Data for this task section start

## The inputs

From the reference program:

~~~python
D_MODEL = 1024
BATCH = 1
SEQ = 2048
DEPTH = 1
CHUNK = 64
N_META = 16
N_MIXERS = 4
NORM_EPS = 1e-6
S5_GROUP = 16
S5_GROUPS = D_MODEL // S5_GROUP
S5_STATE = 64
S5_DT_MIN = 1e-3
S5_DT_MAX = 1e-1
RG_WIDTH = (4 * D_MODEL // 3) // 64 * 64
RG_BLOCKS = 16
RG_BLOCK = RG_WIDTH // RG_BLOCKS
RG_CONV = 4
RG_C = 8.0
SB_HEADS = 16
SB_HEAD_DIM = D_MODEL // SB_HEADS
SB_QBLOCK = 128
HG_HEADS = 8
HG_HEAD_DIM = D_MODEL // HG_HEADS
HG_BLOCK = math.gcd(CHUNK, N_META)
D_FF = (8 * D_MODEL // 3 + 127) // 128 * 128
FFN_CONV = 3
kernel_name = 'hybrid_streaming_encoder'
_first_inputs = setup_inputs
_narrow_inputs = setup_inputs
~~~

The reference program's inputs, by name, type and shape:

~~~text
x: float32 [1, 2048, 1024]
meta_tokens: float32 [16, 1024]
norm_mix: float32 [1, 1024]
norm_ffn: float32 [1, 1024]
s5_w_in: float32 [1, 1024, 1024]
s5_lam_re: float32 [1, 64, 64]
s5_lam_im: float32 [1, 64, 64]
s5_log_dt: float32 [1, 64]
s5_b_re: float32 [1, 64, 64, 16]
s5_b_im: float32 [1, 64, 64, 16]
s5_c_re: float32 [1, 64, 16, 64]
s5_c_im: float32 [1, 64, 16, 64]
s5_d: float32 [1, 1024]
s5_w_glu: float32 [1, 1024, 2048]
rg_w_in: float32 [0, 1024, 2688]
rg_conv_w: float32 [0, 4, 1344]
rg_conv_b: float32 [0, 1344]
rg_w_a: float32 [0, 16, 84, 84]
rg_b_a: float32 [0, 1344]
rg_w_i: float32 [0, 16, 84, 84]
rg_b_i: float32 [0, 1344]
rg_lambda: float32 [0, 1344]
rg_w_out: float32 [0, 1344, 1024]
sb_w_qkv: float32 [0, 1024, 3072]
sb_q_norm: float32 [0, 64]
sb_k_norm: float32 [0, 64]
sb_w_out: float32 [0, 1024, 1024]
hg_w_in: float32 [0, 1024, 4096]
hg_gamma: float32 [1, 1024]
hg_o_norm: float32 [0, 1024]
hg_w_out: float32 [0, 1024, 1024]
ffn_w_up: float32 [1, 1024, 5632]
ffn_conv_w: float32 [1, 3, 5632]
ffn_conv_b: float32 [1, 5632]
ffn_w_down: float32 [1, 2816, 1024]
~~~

Data for this task section end

## Your instructions:
The entire set of entries, and nothing else, should be set down exactly.

## Solution to the exercise:
## The inputs

From the reference program:

~~~python
D_MODEL = 1024
BATCH = 1
SEQ = 2048
DEPTH = 1
CHUNK = 64
N_META = 16
N_MIXERS = 4
NORM_EPS = 1e-6
S5_GROUP = 16
S5_GROUPS = D_MODEL // S5_GROUP
S5_STATE = 64
S5_DT_MIN = 1e-3
S5_DT_MAX = 1e-1
RG_WIDTH = (4 * D_MODEL // 3) // 64 * 64
RG_BLOCKS = 16
RG_BLOCK = RG_WIDTH // RG_BLOCKS
RG_CONV = 4
RG_C = 8.0
SB_HEADS = 16
SB_HEAD_DIM = D_MODEL // SB_HEADS
SB_QBLOCK = 128
HG_HEADS = 8
HG_HEAD_DIM = D_MODEL // HG_HEADS
HG_BLOCK = math.gcd(CHUNK, N_META)
D_FF = (8 * D_MODEL // 3 + 127) // 128 * 128
FFN_CONV = 3
kernel_name = 'hybrid_streaming_encoder'
_first_inputs = setup_inputs
_narrow_inputs = setup_inputs
~~~

The reference program's inputs, by name, type and shape:

~~~text
x: float32 [1, 2048, 1024]
meta_tokens: float32 [16, 1024]
norm_mix: float32 [1, 1024]
norm_ffn: float32 [1, 1024]
s5_w_in: float32 [1, 1024, 1024]
s5_lam_re: float32 [1, 64, 64]
s5_lam_im: float32 [1, 64, 64]
s5_log_dt: float32 [1, 64]
s5_b_re: float32 [1, 64, 64, 16]
s5_b_im: float32 [1, 64, 64, 16]
s5_c_re: float32 [1, 64, 16, 64]
s5_c_im: float32 [1, 64, 16, 64]
s5_d: float32 [1, 1024]
s5_w_glu: float32 [1, 1024, 2048]
rg_w_in: float32 [0, 1024, 2688]
rg_conv_w: float32 [0, 4, 1344]
rg_conv_b: float32 [0, 1344]
rg_w_a: float32 [0, 16, 84, 84]
rg_b_a: float32 [0, 1344]
rg_w_i: float32 [0, 16, 84, 84]
rg_b_i: float32 [0, 1344]
rg_lambda: float32 [0, 1344]
rg_w_out: float32 [0, 1344, 1024]
sb_w_qkv: float32 [0, 1024, 3072]
sb_q_norm: float32 [0, 64]
sb_k_norm: float32 [0, 64]
sb_w_out: float32 [0, 1024, 1024]
hg_w_in: float32 [0, 1024, 4096]
hg_gamma: float32 [1, 1024]
hg_o_norm: float32 [0, 1024]
hg_w_out: float32 [0, 1024, 1024]
ffn_w_up: float32 [1, 1024, 5632]
ffn_conv_w: float32 [1, 3, 5632]
ffn_conv_b: float32 [1, 5632]
ffn_w_down: float32 [1, 2816, 1024]
~~~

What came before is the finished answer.